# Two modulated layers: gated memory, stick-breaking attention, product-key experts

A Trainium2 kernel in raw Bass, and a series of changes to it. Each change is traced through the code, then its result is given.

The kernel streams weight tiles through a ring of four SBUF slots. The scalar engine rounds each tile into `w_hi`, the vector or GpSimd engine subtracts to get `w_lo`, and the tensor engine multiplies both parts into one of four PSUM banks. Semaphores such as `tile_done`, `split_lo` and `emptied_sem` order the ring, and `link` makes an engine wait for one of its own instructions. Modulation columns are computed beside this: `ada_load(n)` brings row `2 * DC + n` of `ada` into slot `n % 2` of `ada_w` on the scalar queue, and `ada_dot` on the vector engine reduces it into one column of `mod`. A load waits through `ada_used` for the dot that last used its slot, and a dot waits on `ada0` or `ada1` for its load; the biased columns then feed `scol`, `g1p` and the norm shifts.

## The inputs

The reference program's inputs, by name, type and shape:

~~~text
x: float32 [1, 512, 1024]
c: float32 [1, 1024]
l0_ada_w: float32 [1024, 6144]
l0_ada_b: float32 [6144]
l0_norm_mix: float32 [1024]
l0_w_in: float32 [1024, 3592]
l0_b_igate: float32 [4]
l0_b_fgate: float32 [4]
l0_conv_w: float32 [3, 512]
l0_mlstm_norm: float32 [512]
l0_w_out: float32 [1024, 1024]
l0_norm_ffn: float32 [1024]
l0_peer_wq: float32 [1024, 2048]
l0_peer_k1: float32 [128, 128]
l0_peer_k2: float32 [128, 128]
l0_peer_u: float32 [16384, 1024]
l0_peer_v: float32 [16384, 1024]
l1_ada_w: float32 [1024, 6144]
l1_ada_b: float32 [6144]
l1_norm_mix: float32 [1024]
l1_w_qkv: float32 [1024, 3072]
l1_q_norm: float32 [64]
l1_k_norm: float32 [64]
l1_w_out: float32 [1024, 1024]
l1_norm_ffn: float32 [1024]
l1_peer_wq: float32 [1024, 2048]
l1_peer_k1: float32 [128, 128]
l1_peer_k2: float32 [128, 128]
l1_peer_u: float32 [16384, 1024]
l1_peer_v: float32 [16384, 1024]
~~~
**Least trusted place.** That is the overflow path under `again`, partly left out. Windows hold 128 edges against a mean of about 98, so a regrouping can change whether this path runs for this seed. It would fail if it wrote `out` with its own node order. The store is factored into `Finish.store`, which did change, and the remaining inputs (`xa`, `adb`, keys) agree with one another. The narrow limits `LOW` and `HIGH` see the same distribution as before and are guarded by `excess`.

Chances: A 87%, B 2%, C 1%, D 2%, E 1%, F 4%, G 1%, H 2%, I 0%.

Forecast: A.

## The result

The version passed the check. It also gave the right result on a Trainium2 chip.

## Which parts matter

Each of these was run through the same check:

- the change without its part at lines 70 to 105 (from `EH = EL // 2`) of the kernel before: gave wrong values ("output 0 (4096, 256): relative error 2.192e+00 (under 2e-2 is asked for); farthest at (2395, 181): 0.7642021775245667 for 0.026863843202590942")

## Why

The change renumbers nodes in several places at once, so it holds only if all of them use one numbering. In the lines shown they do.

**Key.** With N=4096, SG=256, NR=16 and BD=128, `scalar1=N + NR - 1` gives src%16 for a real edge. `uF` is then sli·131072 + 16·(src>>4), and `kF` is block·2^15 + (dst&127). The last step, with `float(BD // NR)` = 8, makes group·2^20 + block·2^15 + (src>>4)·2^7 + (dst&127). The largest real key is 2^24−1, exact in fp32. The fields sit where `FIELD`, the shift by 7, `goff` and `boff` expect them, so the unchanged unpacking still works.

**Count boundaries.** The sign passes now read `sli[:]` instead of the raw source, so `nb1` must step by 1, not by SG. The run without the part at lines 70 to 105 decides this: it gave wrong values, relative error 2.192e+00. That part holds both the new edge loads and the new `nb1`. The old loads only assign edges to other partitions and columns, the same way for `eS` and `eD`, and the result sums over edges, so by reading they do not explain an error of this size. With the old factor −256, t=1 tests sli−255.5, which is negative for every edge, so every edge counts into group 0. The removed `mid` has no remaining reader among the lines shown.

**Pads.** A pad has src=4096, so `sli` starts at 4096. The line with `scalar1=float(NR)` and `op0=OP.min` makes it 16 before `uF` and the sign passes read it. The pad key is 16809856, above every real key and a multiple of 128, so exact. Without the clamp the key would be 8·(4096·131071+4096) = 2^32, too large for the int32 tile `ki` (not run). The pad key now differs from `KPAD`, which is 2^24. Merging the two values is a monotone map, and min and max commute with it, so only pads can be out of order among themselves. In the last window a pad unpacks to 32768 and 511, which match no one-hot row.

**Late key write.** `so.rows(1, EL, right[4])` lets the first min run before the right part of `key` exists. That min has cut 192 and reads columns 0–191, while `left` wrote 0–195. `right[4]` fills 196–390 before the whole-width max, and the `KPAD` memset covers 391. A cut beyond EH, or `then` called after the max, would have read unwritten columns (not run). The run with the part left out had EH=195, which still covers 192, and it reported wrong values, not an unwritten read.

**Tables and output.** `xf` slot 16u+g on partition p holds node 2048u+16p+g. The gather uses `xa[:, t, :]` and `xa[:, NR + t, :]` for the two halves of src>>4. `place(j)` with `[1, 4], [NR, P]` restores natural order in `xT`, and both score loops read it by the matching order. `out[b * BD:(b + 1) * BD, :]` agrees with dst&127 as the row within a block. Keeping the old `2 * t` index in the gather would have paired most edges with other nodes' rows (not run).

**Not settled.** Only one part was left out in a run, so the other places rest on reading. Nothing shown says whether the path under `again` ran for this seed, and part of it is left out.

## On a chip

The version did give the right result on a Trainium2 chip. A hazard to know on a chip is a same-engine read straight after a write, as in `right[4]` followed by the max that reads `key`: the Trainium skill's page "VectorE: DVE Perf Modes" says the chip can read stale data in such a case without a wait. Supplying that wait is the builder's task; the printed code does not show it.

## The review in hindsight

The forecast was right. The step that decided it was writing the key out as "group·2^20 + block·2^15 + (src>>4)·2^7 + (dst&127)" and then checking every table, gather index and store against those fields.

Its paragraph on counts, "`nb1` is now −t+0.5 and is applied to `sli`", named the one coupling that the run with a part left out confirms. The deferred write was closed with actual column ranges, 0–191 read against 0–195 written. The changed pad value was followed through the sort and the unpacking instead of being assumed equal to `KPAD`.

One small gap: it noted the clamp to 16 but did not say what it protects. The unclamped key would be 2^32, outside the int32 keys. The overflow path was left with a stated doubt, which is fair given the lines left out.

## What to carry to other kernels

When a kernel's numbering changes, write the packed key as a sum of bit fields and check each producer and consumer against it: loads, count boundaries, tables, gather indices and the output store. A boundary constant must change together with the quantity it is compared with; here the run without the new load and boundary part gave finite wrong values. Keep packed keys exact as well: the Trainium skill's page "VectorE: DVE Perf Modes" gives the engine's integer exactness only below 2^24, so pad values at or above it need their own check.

(What is expected):
Say how many lines in the entries above contain the string "places". Give the number by itself.

(Response to this task):
2